What to produce:
Restate word for word the lines in the listing below, starting at the line containing "The reference program's" and ending at the line containing "norm_ffn_post: bfloat16 [2, 2048]", both included; leave out the rest.

Source data:
________________
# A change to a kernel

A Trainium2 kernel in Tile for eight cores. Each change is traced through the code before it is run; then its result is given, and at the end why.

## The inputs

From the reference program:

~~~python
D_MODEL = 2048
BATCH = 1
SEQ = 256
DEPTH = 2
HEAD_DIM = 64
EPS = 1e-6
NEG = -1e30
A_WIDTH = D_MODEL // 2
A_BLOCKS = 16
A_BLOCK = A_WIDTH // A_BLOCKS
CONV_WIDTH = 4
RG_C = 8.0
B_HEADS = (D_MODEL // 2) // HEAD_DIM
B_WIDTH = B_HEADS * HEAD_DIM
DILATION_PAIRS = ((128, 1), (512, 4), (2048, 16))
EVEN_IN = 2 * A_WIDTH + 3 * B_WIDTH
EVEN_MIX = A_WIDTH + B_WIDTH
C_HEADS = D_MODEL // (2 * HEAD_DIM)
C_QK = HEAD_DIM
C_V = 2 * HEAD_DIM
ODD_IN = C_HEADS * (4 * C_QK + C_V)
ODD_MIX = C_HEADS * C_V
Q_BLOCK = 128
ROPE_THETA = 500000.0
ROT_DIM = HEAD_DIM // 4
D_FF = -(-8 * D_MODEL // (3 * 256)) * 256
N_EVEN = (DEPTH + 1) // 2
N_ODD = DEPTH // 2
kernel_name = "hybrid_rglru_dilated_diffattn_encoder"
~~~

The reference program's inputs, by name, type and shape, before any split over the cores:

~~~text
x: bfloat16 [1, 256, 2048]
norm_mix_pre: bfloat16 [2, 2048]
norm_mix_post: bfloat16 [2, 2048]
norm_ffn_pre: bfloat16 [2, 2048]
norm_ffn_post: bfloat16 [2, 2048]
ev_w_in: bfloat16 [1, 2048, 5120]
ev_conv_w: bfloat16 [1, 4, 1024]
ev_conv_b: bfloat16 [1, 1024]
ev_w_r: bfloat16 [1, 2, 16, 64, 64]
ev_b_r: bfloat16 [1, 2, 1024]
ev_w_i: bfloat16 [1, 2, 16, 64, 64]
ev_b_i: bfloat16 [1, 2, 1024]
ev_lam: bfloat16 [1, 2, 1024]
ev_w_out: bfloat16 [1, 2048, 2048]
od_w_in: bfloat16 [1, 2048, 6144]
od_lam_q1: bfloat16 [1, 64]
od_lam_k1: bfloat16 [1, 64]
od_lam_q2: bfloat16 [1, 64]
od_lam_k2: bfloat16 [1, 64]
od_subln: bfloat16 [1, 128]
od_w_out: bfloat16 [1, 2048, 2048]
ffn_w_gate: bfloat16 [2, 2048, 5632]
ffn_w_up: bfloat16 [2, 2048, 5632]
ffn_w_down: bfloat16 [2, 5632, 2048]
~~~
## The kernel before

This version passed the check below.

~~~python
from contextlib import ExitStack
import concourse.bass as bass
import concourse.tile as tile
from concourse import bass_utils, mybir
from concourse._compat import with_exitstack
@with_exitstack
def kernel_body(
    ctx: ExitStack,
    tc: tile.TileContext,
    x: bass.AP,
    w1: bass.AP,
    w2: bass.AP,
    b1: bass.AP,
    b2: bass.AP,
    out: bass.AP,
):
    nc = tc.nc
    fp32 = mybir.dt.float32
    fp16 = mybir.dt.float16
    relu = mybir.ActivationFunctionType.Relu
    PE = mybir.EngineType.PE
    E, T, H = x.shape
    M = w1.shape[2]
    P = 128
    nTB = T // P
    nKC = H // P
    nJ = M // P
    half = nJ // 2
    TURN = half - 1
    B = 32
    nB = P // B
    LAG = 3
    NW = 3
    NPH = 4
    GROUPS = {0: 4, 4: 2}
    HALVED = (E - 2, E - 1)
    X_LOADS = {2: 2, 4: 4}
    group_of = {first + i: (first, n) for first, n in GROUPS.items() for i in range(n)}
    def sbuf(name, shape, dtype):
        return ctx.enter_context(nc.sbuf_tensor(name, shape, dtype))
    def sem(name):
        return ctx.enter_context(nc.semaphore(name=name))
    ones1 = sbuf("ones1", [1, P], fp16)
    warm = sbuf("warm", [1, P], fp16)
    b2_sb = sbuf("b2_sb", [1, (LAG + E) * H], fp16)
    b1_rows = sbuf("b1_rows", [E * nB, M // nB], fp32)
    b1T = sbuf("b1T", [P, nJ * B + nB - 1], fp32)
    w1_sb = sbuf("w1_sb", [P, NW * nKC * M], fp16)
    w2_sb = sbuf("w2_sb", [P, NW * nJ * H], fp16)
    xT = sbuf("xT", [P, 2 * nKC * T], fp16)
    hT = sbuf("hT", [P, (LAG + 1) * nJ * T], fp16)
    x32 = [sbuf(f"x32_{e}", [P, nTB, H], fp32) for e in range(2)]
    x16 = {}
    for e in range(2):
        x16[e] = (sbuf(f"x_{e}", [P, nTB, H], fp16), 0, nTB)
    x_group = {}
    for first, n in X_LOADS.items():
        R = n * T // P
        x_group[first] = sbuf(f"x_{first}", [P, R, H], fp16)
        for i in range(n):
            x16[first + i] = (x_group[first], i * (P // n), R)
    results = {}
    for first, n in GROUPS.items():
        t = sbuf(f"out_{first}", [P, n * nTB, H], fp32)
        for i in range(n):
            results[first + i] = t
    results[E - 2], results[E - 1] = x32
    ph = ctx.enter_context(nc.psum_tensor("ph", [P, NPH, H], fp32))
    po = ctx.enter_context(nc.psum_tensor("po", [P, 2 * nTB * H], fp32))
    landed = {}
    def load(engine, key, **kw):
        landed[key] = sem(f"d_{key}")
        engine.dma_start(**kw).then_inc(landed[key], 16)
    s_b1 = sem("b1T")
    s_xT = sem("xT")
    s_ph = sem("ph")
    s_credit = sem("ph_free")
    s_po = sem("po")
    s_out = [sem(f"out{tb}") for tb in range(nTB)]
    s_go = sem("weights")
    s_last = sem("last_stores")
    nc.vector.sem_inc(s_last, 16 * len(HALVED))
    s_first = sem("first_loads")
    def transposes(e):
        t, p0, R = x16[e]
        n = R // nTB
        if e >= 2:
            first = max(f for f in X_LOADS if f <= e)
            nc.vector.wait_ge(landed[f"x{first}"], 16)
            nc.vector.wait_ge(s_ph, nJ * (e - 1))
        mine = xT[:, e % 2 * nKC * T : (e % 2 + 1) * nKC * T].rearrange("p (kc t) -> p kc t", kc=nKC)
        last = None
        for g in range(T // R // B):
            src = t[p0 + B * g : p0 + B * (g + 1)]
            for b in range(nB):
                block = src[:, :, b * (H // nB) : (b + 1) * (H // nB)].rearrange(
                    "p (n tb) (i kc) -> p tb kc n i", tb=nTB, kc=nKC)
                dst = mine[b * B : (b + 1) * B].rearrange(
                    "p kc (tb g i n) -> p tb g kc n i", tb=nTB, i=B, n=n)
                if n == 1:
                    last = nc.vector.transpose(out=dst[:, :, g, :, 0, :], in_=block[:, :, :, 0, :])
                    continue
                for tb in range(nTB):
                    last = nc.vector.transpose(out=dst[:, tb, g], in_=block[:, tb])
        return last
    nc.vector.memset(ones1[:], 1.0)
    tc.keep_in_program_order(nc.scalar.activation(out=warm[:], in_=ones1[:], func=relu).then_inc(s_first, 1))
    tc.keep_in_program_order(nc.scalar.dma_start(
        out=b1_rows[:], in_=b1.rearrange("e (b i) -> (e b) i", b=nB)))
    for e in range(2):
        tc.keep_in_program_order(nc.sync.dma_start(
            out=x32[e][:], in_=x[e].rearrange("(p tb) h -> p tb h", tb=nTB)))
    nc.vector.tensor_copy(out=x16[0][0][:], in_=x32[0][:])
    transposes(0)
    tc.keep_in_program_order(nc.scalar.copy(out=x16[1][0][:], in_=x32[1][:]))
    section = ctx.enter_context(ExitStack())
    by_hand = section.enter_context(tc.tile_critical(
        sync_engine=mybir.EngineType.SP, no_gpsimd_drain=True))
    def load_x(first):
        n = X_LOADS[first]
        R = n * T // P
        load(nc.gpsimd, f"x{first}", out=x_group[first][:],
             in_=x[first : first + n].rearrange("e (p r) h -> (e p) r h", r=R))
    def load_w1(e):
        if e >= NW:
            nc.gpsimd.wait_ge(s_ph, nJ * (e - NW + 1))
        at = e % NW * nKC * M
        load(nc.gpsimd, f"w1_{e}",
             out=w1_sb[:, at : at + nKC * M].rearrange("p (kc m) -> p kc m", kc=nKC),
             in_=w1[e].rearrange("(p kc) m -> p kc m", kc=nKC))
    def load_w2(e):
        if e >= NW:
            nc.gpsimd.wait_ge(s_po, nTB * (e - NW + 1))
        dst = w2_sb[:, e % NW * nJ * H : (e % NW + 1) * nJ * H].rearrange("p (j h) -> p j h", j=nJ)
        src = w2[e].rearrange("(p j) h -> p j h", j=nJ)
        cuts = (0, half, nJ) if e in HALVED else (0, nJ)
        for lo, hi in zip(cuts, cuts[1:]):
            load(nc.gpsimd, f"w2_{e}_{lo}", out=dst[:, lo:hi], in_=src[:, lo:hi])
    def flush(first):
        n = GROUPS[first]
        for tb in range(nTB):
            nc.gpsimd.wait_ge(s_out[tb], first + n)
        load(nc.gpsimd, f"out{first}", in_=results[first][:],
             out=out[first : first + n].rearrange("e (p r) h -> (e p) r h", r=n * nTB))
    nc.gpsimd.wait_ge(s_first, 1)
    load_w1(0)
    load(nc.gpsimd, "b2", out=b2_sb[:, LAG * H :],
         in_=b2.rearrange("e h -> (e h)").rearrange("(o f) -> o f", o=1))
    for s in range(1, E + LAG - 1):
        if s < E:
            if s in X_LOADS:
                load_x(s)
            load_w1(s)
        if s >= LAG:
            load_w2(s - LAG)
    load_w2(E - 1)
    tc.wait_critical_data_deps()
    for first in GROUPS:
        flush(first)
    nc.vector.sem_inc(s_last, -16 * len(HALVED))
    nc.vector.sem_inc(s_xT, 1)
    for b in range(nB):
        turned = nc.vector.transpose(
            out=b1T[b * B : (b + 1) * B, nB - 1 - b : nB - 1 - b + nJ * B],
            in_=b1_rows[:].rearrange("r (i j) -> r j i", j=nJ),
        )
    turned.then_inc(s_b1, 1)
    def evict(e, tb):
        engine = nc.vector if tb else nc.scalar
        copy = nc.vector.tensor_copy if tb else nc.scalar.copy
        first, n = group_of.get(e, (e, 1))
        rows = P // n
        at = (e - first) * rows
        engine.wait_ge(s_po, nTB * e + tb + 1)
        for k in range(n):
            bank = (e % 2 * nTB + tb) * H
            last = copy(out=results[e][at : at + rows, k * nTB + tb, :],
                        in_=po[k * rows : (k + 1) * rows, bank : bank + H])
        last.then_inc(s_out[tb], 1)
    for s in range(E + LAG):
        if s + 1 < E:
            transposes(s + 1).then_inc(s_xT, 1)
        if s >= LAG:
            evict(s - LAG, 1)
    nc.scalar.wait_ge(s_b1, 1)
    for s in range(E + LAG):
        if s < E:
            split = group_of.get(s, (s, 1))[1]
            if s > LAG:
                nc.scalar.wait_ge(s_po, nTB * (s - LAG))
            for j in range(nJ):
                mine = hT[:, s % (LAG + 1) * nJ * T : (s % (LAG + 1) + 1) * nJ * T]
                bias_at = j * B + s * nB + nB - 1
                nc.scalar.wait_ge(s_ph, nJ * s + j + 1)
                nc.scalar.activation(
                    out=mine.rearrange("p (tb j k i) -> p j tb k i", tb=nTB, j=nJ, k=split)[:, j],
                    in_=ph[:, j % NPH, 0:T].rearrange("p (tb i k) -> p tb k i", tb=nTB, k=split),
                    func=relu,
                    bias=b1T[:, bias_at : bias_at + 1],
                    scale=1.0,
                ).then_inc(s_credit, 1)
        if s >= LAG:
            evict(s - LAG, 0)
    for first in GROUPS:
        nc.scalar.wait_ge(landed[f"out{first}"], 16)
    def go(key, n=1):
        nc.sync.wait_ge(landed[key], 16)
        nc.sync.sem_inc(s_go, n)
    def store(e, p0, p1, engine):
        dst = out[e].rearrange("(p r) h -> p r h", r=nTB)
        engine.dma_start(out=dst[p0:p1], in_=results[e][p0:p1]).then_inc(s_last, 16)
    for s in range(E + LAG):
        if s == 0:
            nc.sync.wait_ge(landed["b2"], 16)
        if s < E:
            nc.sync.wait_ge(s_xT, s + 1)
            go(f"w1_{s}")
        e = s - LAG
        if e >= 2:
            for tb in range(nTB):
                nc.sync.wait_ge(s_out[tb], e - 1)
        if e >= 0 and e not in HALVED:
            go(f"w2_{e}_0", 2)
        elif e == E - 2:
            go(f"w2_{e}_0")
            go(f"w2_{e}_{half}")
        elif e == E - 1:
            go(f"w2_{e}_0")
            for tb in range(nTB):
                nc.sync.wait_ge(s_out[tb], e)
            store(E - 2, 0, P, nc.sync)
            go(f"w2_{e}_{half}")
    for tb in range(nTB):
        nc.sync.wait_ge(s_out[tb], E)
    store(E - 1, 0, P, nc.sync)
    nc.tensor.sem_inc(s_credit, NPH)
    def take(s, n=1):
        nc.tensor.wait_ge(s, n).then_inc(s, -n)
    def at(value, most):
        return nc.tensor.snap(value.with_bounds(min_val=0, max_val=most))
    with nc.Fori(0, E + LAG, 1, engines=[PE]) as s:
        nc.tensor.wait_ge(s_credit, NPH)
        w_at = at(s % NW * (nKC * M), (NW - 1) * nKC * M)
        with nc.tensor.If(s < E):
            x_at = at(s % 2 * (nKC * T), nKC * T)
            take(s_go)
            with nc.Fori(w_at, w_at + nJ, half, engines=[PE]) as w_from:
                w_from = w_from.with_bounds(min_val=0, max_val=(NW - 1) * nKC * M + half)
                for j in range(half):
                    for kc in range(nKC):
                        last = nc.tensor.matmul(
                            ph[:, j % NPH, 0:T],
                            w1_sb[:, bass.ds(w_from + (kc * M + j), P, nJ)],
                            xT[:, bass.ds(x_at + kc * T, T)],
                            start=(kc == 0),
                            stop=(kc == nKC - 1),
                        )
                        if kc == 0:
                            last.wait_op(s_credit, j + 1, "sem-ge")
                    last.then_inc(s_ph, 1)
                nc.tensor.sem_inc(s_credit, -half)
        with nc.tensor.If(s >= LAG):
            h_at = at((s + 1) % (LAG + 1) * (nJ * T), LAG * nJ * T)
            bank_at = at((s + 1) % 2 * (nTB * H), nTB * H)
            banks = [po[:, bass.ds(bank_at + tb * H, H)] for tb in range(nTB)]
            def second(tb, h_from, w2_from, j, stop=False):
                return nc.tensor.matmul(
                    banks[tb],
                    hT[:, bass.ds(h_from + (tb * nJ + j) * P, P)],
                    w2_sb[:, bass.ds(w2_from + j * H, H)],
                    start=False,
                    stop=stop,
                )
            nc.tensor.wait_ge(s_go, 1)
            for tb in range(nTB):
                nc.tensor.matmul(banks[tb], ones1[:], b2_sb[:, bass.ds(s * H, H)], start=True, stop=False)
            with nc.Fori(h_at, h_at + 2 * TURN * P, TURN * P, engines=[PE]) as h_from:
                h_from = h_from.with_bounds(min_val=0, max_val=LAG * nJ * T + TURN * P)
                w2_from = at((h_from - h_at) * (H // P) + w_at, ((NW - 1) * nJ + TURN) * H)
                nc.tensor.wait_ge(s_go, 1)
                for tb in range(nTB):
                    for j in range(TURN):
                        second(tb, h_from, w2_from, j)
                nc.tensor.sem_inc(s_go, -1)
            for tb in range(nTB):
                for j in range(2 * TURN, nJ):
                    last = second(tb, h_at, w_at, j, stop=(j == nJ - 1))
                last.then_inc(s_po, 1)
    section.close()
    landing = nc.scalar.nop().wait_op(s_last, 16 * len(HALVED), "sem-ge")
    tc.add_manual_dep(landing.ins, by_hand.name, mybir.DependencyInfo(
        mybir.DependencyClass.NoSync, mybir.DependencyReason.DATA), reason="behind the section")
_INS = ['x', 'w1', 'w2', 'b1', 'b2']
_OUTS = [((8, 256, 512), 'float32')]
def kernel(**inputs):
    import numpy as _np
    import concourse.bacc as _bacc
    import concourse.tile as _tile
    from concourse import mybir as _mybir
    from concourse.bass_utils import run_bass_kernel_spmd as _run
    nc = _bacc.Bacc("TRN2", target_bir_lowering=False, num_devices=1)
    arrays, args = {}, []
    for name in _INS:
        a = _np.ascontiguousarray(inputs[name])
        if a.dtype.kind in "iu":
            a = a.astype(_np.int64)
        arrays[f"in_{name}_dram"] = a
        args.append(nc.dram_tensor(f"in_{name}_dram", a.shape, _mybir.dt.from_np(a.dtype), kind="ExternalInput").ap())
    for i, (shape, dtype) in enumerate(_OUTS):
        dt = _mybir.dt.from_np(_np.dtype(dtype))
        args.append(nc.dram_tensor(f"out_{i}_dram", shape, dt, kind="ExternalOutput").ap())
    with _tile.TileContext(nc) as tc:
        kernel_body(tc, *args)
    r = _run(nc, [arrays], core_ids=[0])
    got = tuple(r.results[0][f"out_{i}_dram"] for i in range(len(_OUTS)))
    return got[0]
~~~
________________
Result:
The reference program's inputs, by name, type and shape, before any split over the cores:

~~~text
x: bfloat16 [1, 256, 2048]
norm_mix_pre: bfloat16 [2, 2048]
norm_mix_post: bfloat16 [2, 2048]
norm_ffn_pre: bfloat16 [2, 2048]
norm_ffn_post: bfloat16 [2, 2048]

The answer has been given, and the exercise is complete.